[Records from a data source]
- Opening Delimiter -
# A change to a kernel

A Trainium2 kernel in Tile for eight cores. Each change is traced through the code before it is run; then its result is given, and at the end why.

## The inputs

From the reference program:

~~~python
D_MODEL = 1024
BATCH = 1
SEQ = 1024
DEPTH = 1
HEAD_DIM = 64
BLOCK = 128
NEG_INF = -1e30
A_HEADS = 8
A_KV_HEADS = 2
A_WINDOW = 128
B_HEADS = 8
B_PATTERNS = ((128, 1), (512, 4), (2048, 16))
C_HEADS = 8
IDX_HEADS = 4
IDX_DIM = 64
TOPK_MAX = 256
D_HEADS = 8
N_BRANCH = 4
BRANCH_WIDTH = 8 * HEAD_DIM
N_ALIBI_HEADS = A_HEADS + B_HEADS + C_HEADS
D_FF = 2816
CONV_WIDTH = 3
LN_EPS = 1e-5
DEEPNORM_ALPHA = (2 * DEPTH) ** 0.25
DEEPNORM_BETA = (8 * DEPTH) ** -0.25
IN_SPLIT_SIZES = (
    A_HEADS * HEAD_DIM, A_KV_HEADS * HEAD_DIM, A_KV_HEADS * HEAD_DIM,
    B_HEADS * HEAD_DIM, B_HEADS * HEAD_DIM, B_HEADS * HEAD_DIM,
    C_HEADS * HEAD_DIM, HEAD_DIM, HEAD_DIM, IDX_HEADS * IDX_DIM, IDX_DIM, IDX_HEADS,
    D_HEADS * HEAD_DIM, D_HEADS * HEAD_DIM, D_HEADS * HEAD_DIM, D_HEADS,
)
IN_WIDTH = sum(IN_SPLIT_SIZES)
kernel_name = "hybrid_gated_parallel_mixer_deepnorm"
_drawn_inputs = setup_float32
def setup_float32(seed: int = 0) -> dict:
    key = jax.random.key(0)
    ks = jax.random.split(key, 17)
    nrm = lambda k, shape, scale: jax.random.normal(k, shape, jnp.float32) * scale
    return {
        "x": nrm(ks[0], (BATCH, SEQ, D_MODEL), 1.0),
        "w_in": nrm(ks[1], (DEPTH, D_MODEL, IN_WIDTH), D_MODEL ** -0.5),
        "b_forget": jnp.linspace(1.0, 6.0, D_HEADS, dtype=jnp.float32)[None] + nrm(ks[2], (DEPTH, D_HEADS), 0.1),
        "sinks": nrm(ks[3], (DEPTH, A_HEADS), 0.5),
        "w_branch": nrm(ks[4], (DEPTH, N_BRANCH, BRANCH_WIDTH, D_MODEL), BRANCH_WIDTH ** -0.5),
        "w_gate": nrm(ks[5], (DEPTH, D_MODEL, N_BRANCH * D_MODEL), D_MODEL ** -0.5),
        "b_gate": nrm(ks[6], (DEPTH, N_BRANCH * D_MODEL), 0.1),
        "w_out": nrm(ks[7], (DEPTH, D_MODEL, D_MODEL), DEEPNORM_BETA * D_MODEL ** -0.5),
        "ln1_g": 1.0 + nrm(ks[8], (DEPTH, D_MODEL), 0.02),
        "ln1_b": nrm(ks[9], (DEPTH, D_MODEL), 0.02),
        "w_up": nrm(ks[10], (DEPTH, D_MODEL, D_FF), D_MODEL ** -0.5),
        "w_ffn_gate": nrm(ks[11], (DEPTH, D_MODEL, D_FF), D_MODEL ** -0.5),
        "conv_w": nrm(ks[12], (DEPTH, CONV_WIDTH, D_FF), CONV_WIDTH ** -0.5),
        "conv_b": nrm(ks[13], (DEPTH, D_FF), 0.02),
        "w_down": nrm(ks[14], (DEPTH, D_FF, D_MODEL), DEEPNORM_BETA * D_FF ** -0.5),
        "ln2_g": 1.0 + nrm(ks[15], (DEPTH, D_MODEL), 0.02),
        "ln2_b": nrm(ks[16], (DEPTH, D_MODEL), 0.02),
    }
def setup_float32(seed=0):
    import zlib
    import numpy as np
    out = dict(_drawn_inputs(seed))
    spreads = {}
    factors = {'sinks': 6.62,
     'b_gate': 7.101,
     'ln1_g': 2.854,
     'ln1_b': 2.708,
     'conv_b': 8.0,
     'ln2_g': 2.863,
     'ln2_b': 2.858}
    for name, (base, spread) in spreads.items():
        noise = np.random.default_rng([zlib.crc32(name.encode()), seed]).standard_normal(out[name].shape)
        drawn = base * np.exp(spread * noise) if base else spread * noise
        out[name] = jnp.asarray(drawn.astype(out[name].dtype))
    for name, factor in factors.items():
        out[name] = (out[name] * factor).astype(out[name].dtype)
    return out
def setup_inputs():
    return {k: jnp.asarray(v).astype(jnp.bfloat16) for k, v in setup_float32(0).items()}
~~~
- Closing Delimiter -
* [Required action] An exact transcription of all the records is needed.

* [Response for this exercise]
# A change to a kernel

A Trainium2 kernel in Tile for eight cores. Each change is traced through the code before it is run; then its result is given, and at the end why.

## The inputs

From the reference program:

~~~python
D_MODEL = 1024
BATCH = 1
SEQ = 1024
DEPTH = 1
HEAD_DIM = 64
BLOCK = 128
NEG_INF = -1e30
A_HEADS = 8
A_KV_HEADS = 2
A_WINDOW = 128
B_HEADS = 8
B_PATTERNS = ((128, 1), (512, 4), (2048, 16))
C_HEADS = 8
IDX_HEADS = 4
IDX_DIM = 64
TOPK_MAX = 256
D_HEADS = 8
N_BRANCH = 4
BRANCH_WIDTH = 8 * HEAD_DIM
N_ALIBI_HEADS = A_HEADS + B_HEADS + C_HEADS
D_FF = 2816
CONV_WIDTH = 3
LN_EPS = 1e-5
DEEPNORM_ALPHA = (2 * DEPTH) ** 0.25
DEEPNORM_BETA = (8 * DEPTH) ** -0.25
IN_SPLIT_SIZES = (
    A_HEADS * HEAD_DIM, A_KV_HEADS * HEAD_DIM, A_KV_HEADS * HEAD_DIM,
    B_HEADS * HEAD_DIM, B_HEADS * HEAD_DIM, B_HEADS * HEAD_DIM,
    C_HEADS * HEAD_DIM, HEAD_DIM, HEAD_DIM, IDX_HEADS * IDX_DIM, IDX_DIM, IDX_HEADS,
    D_HEADS * HEAD_DIM, D_HEADS * HEAD_DIM, D_HEADS * HEAD_DIM, D_HEADS,
)
IN_WIDTH = sum(IN_SPLIT_SIZES)
kernel_name = "hybrid_gated_parallel_mixer_deepnorm"
_drawn_inputs = setup_float32
def setup_float32(seed: int = 0) -> dict:
    key = jax.random.key(0)
    ks = jax.random.split(key, 17)
    nrm = lambda k, shape, scale: jax.random.normal(k, shape, jnp.float32) * scale
    return {
        "x": nrm(ks[0], (BATCH, SEQ, D_MODEL), 1.0),
        "w_in": nrm(ks[1], (DEPTH, D_MODEL, IN_WIDTH), D_MODEL ** -0.5),
        "b_forget": jnp.linspace(1.0, 6.0, D_HEADS, dtype=jnp.float32)[None] + nrm(ks[2], (DEPTH, D_HEADS), 0.1),
        "sinks": nrm(ks[3], (DEPTH, A_HEADS), 0.5),
        "w_branch": nrm(ks[4], (DEPTH, N_BRANCH, BRANCH_WIDTH, D_MODEL), BRANCH_WIDTH ** -0.5),
        "w_gate": nrm(ks[5], (DEPTH, D_MODEL, N_BRANCH * D_MODEL), D_MODEL ** -0.5),
        "b_gate": nrm(ks[6], (DEPTH, N_BRANCH * D_MODEL), 0.1),
        "w_out": nrm(ks[7], (DEPTH, D_MODEL, D_MODEL), DEEPNORM_BETA * D_MODEL ** -0.5),
        "ln1_g": 1.0 + nrm(ks[8], (DEPTH, D_MODEL), 0.02),
        "ln1_b": nrm(ks[9], (DEPTH, D_MODEL), 0.02),
        "w_up": nrm(ks[10], (DEPTH, D_MODEL, D_FF), D_MODEL ** -0.5),
        "w_ffn_gate": nrm(ks[11], (DEPTH, D_MODEL, D_FF), D_MODEL ** -0.5),
        "conv_w": nrm(ks[12], (DEPTH, CONV_WIDTH, D_FF), CONV_WIDTH ** -0.5),
        "conv_b": nrm(ks[13], (DEPTH, D_FF), 0.02),
        "w_down": nrm(ks[14], (DEPTH, D_FF, D_MODEL), DEEPNORM_BETA * D_FF ** -0.5),
        "ln2_g": 1.0 + nrm(ks[15], (DEPTH, D_MODEL), 0.02),
        "ln2_b": nrm(ks[16], (DEPTH, D_MODEL), 0.02),
    }
def setup_float32(seed=0):
    import zlib
    import numpy as np
    out = dict(_drawn_inputs(seed))
    spreads = {}
    factors = {'sinks': 6.62,
     'b_gate': 7.101,
     'ln1_g': 2.854,
     'ln1_b': 2.708,
     'conv_b': 8.0,
     'ln2_g': 2.863,
     'ln2_b': 2.858}
    for name, (base, spread) in spreads.items():
        noise = np.random.default_rng([zlib.crc32(name.encode()), seed]).standard_normal(out[name].shape)
        drawn = base * np.exp(spread * noise) if base else spread * noise
        out[name] = jnp.asarray(drawn.astype(out[name].dtype))
    for name, factor in factors.items():
        out[name] = (out[name] * factor).astype(out[name].dtype)
    return out
def setup_inputs():
    return {k: jnp.asarray(v).astype(jnp.bfloat16) for k, v in setup_float32(0).items()}
~~~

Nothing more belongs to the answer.